__PROBLEM DESCRIPTION__: Starting with the first line of the data that follows, transcribe every line verbatim until the line containing "o.lined = True" has been transcribed.

————

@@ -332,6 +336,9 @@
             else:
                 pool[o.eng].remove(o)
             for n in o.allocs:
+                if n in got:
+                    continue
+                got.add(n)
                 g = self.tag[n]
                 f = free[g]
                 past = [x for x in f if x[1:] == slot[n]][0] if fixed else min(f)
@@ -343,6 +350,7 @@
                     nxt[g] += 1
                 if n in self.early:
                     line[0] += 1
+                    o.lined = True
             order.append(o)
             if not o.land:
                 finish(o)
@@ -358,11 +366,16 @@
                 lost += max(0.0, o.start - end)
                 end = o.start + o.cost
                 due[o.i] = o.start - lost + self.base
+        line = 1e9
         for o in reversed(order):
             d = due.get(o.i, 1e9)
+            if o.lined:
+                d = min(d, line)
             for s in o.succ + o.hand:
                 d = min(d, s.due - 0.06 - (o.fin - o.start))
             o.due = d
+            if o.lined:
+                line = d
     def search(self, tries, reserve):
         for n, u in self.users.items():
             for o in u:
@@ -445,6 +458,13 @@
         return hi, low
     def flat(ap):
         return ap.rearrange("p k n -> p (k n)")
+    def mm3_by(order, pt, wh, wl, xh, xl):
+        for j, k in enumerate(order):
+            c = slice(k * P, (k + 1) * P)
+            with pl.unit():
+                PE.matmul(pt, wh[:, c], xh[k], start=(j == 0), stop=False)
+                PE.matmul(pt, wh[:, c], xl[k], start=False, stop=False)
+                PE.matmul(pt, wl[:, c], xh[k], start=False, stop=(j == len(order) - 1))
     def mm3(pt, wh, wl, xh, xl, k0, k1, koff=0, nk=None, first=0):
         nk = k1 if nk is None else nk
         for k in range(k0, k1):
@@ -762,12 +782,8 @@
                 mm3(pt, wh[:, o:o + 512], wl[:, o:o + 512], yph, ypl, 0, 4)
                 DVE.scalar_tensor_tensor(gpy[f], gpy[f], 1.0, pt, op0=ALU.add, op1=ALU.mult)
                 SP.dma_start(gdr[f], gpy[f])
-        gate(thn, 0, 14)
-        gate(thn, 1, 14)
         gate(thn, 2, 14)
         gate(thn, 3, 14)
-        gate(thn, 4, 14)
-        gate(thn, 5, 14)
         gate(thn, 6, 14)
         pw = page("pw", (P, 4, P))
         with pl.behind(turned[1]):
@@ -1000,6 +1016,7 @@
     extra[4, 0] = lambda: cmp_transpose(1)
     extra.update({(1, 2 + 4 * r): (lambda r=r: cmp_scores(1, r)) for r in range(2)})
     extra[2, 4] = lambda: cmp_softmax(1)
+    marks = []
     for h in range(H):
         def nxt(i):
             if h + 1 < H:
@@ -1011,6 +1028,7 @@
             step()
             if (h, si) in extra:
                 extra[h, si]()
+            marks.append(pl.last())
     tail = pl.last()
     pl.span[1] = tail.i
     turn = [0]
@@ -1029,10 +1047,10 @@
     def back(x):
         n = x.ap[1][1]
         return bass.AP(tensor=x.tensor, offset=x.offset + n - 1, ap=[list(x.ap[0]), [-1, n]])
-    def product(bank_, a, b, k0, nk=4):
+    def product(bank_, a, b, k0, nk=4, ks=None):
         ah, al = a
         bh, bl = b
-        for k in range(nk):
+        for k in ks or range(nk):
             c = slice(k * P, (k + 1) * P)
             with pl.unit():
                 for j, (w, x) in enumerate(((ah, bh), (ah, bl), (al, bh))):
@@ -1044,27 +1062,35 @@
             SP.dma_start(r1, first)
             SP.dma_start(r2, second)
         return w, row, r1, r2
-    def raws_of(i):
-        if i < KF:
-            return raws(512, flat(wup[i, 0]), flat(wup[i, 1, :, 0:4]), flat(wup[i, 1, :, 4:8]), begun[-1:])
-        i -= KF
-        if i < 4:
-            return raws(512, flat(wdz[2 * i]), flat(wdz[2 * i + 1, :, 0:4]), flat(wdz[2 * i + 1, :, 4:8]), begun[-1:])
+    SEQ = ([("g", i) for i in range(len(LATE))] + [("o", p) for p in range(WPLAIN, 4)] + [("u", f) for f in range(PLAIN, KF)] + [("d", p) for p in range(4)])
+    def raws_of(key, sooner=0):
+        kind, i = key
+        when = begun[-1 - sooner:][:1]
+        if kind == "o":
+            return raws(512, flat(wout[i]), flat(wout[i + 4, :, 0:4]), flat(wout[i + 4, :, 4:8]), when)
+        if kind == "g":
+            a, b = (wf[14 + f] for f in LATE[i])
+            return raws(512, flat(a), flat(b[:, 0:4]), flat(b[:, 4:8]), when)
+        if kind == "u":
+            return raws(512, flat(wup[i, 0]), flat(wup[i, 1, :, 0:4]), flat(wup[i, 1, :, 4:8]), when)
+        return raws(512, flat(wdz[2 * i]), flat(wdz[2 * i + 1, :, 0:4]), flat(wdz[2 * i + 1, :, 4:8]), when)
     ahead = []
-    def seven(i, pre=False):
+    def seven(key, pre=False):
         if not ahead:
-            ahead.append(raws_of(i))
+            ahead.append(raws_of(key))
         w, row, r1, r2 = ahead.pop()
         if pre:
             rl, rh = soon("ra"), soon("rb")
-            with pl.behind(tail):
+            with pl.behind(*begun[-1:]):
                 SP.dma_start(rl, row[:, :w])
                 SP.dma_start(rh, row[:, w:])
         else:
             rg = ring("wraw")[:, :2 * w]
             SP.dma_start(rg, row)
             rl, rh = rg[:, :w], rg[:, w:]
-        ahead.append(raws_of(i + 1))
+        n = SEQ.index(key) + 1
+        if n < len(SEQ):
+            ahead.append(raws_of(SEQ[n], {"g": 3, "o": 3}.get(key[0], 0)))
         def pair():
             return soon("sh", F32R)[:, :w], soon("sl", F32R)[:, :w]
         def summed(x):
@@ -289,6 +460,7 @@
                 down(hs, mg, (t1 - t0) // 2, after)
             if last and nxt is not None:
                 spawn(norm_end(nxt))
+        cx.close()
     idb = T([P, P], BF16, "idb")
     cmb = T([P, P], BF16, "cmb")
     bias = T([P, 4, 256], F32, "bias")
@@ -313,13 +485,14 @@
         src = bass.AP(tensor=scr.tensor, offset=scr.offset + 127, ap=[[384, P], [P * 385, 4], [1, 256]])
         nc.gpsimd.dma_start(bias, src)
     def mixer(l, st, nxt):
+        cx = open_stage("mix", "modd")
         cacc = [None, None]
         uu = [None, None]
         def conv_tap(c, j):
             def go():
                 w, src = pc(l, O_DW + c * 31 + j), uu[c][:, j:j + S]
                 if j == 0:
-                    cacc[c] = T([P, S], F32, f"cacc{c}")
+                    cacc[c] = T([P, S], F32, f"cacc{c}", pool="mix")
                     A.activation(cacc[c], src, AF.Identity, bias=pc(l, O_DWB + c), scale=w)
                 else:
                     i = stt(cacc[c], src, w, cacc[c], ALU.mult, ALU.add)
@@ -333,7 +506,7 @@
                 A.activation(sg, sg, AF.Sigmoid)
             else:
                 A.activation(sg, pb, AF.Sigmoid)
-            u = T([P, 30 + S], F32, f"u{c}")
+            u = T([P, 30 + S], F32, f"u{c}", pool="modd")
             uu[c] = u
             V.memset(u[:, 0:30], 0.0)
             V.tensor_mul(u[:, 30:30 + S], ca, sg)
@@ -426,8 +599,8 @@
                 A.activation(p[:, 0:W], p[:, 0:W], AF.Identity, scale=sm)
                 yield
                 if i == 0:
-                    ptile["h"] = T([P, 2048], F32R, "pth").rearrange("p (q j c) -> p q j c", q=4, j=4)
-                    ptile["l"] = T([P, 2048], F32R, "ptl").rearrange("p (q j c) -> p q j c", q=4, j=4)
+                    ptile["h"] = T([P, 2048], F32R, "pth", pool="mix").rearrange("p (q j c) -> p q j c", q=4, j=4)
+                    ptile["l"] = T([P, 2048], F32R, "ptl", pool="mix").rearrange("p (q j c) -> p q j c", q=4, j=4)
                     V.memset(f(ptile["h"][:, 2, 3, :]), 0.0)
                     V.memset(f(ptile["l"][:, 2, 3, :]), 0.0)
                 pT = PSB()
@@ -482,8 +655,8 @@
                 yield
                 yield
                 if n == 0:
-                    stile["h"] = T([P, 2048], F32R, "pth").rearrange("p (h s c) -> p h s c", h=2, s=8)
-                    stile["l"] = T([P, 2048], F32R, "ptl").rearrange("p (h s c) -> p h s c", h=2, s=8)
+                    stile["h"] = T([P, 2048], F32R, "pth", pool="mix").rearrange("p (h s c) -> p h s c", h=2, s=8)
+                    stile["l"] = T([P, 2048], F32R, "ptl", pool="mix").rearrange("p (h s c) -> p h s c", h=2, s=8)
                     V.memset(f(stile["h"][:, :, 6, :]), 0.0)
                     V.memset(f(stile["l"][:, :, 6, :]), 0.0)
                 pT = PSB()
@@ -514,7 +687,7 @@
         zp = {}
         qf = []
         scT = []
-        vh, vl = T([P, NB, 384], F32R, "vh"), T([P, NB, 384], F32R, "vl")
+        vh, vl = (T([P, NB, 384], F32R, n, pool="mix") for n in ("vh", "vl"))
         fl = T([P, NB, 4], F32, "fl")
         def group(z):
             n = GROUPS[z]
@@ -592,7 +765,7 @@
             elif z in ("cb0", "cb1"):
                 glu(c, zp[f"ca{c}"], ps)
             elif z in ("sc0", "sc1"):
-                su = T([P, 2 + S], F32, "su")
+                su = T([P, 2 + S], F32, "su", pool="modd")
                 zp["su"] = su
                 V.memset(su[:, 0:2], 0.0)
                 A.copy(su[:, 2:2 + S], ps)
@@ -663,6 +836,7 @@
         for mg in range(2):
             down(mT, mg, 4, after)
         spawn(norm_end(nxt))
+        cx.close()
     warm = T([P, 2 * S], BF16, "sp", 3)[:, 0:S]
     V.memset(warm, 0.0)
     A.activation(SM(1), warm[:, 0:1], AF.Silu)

————

__TASK RESPONSE__:
@@ -332,6 +336,9 @@
             else:
                 pool[o.eng].remove(o)
             for n in o.allocs:
+                if n in got:
+                    continue
+                got.add(n)
                 g = self.tag[n]
                 f = free[g]
                 past = [x for x in f if x[1:] == slot[n]][0] if fixed else min(f)
@@ -343,6 +350,7 @@
                     nxt[g] += 1
                 if n in self.early:
                     line[0] += 1
+                    o.lined = True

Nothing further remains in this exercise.